Reproduce the records below exactly, but only between the lines holding "1. The diff, in order." and "2. Plan order", inclusive.

********************

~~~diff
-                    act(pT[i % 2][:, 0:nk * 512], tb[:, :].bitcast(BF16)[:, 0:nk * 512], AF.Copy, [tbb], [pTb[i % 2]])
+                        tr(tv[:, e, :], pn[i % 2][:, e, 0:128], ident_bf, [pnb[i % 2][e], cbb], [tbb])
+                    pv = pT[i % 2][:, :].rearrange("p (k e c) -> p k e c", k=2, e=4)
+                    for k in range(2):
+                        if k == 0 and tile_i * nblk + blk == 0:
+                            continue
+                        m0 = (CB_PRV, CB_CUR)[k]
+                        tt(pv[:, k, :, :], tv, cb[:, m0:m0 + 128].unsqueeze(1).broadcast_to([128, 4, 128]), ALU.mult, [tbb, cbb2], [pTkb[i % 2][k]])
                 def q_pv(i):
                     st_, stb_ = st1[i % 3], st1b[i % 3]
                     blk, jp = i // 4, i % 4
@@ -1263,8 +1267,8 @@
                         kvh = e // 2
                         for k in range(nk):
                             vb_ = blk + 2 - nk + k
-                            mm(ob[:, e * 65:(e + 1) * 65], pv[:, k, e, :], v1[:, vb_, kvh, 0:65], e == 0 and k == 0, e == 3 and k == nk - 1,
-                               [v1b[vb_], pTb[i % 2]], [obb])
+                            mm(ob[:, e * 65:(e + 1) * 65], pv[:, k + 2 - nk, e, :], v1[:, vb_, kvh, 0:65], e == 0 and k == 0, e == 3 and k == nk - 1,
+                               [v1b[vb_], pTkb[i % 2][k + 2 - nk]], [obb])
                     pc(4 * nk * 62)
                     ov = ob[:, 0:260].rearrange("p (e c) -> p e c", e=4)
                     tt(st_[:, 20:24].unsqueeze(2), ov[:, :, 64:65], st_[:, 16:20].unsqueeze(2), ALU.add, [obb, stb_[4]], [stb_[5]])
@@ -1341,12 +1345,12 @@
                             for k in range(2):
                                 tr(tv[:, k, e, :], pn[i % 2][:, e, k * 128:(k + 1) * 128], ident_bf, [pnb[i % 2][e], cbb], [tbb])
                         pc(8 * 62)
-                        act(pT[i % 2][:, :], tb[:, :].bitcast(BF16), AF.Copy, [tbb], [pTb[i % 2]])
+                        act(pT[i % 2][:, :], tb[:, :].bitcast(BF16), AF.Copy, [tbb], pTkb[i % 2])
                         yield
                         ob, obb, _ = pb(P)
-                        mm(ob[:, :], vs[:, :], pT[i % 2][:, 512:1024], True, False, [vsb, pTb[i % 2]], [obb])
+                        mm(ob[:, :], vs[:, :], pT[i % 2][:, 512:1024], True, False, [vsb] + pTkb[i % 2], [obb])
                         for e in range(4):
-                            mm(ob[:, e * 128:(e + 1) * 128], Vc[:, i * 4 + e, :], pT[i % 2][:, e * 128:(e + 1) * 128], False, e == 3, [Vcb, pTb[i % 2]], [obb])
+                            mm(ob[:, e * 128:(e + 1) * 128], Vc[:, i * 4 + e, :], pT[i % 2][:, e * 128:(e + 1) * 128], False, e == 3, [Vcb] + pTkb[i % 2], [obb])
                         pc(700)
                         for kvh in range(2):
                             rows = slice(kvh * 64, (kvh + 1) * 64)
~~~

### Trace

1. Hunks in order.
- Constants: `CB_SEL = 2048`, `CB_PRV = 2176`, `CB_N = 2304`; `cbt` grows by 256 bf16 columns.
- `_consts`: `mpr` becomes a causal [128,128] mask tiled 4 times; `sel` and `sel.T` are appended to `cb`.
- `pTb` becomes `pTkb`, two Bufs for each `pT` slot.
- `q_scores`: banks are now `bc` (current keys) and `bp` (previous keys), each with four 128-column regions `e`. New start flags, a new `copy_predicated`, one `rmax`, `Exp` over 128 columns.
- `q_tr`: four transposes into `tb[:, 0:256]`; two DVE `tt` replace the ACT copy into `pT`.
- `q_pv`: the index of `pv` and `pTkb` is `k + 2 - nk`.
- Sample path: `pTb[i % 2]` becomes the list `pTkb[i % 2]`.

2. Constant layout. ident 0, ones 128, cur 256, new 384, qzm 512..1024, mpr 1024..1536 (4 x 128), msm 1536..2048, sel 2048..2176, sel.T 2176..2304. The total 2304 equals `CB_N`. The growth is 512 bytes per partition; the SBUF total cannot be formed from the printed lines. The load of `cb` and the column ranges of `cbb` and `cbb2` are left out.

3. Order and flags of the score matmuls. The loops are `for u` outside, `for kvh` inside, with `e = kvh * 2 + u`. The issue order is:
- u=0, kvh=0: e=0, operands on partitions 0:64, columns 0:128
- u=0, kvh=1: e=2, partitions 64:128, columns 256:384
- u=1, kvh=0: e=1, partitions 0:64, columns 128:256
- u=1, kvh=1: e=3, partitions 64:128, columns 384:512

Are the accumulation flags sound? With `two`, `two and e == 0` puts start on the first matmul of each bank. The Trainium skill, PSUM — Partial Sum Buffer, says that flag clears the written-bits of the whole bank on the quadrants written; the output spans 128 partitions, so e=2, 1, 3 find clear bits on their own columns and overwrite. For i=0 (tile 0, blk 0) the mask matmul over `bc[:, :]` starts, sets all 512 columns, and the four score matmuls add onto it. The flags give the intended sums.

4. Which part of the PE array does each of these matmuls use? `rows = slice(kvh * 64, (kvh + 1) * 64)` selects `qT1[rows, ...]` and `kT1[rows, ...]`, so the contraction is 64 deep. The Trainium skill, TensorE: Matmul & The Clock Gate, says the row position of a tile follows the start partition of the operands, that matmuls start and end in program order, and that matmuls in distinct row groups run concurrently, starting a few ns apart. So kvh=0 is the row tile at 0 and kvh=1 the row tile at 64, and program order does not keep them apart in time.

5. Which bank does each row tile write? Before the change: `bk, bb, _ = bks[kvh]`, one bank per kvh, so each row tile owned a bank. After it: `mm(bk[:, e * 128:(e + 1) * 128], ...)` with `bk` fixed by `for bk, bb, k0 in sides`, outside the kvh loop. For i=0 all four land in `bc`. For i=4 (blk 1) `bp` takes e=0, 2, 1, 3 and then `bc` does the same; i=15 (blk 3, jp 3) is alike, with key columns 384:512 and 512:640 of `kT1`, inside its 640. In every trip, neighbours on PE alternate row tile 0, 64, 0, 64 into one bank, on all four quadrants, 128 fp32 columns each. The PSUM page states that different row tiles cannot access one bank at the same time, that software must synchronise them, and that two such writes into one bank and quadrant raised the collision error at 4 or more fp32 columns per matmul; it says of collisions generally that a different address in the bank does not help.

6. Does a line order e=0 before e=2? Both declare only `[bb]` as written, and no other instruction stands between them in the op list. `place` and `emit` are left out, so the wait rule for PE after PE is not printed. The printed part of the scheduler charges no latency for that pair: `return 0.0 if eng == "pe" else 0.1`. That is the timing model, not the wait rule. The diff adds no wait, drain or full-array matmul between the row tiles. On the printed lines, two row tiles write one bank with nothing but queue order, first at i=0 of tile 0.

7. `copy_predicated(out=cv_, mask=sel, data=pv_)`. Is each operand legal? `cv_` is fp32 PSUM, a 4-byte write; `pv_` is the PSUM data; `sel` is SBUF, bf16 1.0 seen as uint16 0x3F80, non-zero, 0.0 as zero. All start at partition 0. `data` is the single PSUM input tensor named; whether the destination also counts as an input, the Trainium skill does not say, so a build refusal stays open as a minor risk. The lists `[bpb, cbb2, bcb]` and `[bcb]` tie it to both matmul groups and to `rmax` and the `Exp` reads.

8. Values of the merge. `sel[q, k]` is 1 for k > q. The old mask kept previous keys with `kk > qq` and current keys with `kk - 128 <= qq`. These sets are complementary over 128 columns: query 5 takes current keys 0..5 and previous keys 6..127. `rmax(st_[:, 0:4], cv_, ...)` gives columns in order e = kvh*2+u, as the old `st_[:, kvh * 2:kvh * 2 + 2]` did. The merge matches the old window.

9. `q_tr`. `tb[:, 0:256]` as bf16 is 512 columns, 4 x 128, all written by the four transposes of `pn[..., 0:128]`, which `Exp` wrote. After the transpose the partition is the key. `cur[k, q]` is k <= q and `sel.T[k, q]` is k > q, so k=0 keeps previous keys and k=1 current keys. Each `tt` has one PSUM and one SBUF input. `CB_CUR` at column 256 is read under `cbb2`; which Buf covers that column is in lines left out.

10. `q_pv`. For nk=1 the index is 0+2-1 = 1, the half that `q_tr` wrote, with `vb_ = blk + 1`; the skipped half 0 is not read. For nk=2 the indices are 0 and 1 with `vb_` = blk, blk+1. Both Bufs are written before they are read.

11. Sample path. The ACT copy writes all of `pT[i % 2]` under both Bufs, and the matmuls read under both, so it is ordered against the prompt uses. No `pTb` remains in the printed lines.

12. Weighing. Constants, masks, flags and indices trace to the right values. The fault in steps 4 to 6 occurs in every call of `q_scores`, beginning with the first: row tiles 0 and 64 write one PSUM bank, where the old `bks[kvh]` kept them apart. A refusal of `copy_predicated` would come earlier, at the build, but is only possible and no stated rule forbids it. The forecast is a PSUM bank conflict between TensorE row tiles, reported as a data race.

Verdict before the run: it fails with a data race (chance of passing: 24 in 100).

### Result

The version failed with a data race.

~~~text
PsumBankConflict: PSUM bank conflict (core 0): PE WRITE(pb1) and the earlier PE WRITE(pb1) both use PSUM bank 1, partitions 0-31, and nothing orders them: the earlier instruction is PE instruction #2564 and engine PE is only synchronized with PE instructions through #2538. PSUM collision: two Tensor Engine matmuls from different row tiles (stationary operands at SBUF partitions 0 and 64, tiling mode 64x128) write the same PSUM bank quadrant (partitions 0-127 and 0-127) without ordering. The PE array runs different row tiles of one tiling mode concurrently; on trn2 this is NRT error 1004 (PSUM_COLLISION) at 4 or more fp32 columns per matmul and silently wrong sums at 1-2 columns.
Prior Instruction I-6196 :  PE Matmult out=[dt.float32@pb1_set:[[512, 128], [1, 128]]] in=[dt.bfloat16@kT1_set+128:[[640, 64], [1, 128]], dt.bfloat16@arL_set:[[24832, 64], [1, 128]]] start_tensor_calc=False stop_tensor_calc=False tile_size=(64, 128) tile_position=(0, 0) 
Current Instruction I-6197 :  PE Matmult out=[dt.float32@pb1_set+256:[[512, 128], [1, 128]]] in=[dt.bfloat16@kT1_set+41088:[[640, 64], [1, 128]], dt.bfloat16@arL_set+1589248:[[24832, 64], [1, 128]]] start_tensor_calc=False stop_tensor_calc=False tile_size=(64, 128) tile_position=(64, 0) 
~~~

********************

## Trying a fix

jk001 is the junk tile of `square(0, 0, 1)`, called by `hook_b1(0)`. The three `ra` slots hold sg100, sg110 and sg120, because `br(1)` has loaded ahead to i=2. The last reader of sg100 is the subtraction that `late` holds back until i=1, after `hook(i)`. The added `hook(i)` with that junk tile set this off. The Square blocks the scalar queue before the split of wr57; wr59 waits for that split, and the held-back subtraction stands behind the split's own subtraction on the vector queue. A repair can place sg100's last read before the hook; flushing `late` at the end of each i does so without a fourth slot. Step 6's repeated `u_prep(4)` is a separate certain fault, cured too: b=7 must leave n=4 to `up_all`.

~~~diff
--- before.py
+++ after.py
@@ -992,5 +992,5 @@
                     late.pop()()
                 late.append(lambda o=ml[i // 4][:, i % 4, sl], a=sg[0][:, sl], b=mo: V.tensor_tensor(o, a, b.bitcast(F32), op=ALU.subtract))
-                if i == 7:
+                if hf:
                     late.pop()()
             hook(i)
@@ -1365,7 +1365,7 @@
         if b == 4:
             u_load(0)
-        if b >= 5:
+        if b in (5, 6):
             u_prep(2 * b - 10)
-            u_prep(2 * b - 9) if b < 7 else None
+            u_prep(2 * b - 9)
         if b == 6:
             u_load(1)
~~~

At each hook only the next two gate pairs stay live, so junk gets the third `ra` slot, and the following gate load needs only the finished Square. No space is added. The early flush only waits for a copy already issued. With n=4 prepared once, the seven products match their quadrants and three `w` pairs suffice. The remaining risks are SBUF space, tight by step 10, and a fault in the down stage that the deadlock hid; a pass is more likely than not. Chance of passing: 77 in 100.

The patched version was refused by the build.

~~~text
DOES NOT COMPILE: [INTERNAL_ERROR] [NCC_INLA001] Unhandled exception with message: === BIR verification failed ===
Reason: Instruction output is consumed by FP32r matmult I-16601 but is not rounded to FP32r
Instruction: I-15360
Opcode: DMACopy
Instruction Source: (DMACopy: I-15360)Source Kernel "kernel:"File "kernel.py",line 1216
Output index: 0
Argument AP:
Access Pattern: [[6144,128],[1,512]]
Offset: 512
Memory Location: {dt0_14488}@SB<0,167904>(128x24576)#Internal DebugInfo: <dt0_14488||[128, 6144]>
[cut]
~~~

********************

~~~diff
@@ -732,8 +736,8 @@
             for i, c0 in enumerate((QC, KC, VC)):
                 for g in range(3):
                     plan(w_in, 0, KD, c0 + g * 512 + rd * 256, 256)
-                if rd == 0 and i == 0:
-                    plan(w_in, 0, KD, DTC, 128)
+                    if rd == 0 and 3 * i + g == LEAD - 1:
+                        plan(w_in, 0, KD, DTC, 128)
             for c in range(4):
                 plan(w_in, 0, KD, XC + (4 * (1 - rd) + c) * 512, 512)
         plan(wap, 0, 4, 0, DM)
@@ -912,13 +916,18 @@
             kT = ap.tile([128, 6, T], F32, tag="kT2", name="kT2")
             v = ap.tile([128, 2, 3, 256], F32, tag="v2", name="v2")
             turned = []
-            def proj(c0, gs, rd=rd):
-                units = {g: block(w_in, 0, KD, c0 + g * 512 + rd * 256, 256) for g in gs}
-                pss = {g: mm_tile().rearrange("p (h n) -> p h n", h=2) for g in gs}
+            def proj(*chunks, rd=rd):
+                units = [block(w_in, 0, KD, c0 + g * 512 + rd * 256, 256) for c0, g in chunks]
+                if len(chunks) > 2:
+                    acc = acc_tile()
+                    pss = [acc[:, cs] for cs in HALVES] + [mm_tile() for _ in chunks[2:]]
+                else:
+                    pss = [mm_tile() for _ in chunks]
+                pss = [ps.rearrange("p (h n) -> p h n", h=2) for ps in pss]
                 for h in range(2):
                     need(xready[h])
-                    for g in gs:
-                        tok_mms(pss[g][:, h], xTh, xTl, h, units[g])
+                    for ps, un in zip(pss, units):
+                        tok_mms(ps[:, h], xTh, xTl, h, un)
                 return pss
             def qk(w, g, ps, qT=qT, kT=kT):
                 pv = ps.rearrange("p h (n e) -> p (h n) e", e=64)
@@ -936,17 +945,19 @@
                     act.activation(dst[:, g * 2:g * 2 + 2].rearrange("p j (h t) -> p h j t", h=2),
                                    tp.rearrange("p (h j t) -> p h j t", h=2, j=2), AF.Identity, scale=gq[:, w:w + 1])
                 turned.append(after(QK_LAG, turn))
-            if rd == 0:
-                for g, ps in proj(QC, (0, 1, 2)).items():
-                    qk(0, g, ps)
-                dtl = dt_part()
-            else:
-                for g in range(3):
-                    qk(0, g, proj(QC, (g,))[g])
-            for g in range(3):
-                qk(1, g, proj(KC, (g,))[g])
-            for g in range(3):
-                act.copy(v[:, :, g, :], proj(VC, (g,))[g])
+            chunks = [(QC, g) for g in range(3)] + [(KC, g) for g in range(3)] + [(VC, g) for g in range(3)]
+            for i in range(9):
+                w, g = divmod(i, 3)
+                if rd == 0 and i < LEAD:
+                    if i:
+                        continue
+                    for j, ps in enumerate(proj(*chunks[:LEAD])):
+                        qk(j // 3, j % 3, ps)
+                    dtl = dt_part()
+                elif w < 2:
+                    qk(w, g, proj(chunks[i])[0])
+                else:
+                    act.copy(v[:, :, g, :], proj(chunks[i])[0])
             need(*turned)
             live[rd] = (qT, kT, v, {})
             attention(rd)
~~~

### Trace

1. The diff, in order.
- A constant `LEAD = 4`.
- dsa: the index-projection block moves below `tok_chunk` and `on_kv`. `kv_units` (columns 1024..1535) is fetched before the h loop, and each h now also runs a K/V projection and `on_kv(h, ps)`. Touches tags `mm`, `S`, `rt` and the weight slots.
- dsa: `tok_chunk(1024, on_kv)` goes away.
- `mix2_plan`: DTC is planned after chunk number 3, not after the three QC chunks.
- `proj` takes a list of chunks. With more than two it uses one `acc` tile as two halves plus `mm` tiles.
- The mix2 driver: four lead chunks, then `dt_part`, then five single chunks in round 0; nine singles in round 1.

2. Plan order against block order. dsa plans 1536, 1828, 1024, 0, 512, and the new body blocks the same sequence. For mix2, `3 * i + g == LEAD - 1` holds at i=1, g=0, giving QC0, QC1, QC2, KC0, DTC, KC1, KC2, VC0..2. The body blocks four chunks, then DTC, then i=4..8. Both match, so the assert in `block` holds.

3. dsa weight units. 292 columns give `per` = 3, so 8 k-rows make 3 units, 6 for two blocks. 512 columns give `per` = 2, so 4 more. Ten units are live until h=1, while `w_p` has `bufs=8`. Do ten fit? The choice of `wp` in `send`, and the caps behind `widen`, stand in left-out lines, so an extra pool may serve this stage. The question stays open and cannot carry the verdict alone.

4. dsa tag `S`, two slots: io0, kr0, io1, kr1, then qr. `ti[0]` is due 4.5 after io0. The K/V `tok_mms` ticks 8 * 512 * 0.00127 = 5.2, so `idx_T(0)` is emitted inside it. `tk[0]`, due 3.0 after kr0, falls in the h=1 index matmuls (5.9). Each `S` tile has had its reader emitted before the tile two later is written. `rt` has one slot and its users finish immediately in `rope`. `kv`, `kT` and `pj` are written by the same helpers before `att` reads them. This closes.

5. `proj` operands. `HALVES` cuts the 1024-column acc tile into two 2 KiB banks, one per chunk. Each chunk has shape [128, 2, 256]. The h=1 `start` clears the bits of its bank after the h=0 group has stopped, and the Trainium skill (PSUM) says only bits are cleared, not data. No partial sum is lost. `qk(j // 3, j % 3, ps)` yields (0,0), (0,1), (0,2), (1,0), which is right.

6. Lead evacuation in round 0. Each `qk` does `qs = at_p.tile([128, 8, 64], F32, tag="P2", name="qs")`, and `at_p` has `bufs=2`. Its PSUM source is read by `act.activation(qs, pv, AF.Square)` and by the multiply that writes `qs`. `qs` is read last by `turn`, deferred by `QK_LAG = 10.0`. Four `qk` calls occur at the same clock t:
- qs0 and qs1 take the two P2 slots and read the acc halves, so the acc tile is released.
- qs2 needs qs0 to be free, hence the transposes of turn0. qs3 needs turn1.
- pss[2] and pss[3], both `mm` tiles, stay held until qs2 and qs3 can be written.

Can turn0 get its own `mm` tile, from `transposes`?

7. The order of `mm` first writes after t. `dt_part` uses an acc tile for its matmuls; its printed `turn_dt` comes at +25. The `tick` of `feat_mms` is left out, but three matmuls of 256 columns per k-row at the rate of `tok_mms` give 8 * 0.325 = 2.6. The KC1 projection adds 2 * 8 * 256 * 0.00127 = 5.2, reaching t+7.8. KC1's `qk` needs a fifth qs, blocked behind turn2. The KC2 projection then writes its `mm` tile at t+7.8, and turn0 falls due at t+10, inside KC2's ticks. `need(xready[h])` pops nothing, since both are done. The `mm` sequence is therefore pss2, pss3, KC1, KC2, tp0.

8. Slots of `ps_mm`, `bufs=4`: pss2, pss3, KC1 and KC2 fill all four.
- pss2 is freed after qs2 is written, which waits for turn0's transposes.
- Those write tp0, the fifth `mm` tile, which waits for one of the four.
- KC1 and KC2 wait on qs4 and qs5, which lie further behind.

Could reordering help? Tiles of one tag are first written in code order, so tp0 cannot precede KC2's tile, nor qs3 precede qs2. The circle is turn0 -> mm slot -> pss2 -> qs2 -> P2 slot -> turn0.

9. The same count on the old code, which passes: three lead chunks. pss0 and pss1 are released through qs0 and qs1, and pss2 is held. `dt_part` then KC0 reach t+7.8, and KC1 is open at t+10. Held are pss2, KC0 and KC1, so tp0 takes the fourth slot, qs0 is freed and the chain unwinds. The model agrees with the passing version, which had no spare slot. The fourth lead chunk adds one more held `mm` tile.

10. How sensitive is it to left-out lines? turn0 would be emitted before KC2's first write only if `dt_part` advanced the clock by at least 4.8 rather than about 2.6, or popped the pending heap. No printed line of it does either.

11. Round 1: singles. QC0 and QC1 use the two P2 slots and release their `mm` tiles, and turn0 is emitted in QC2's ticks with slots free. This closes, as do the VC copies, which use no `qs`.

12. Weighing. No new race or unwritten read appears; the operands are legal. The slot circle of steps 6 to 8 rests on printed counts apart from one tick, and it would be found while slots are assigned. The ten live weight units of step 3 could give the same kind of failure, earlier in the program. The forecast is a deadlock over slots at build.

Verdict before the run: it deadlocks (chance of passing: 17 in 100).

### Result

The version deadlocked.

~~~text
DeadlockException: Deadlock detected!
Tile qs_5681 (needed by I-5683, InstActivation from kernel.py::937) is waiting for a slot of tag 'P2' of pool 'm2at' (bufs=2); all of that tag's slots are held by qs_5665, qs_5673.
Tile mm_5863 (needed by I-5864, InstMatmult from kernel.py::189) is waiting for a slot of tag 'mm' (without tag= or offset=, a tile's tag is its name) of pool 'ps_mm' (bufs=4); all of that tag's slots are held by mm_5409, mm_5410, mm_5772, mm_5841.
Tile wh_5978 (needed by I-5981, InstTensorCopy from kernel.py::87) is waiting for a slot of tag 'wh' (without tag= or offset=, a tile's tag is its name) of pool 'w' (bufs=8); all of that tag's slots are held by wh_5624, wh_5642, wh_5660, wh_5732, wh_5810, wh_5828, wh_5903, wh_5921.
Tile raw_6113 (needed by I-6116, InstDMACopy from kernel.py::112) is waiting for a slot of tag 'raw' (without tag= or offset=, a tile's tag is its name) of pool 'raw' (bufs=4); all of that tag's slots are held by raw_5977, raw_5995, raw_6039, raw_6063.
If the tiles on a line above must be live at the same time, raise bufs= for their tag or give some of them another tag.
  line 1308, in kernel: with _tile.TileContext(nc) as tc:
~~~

********************

■ THE COMPLETED TASK:
1. The diff, in order.
- A constant `LEAD = 4`.
- dsa: the index-projection block moves below `tok_chunk` and `on_kv`. `kv_units` (columns 1024..1535) is fetched before the h loop, and each h now also runs a K/V projection and `on_kv(h, ps)`. Touches tags `mm`, `S`, `rt` and the weight slots.
- dsa: `tok_chunk(1024, on_kv)` goes away.
- `mix2_plan`: DTC is planned after chunk number 3, not after the three QC chunks.
- `proj` takes a list of chunks. With more than two it uses one `acc` tile as two halves plus `mm` tiles.
- The mix2 driver: four lead chunks, then `dt_part`, then five single chunks in round 0; nine singles in round 1.

2. Plan order against block order. dsa plans 1536, 1828, 1024, 0, 512, and the new body blocks the same sequence. For mix2, `3 * i + g == LEAD - 1` holds at i=1, g=0, giving QC0, QC1, QC2, KC0, DTC, KC1, KC2, VC0..2. The body blocks four chunks, then DTC, then i=4..8. Both match, so the assert in `block` holds.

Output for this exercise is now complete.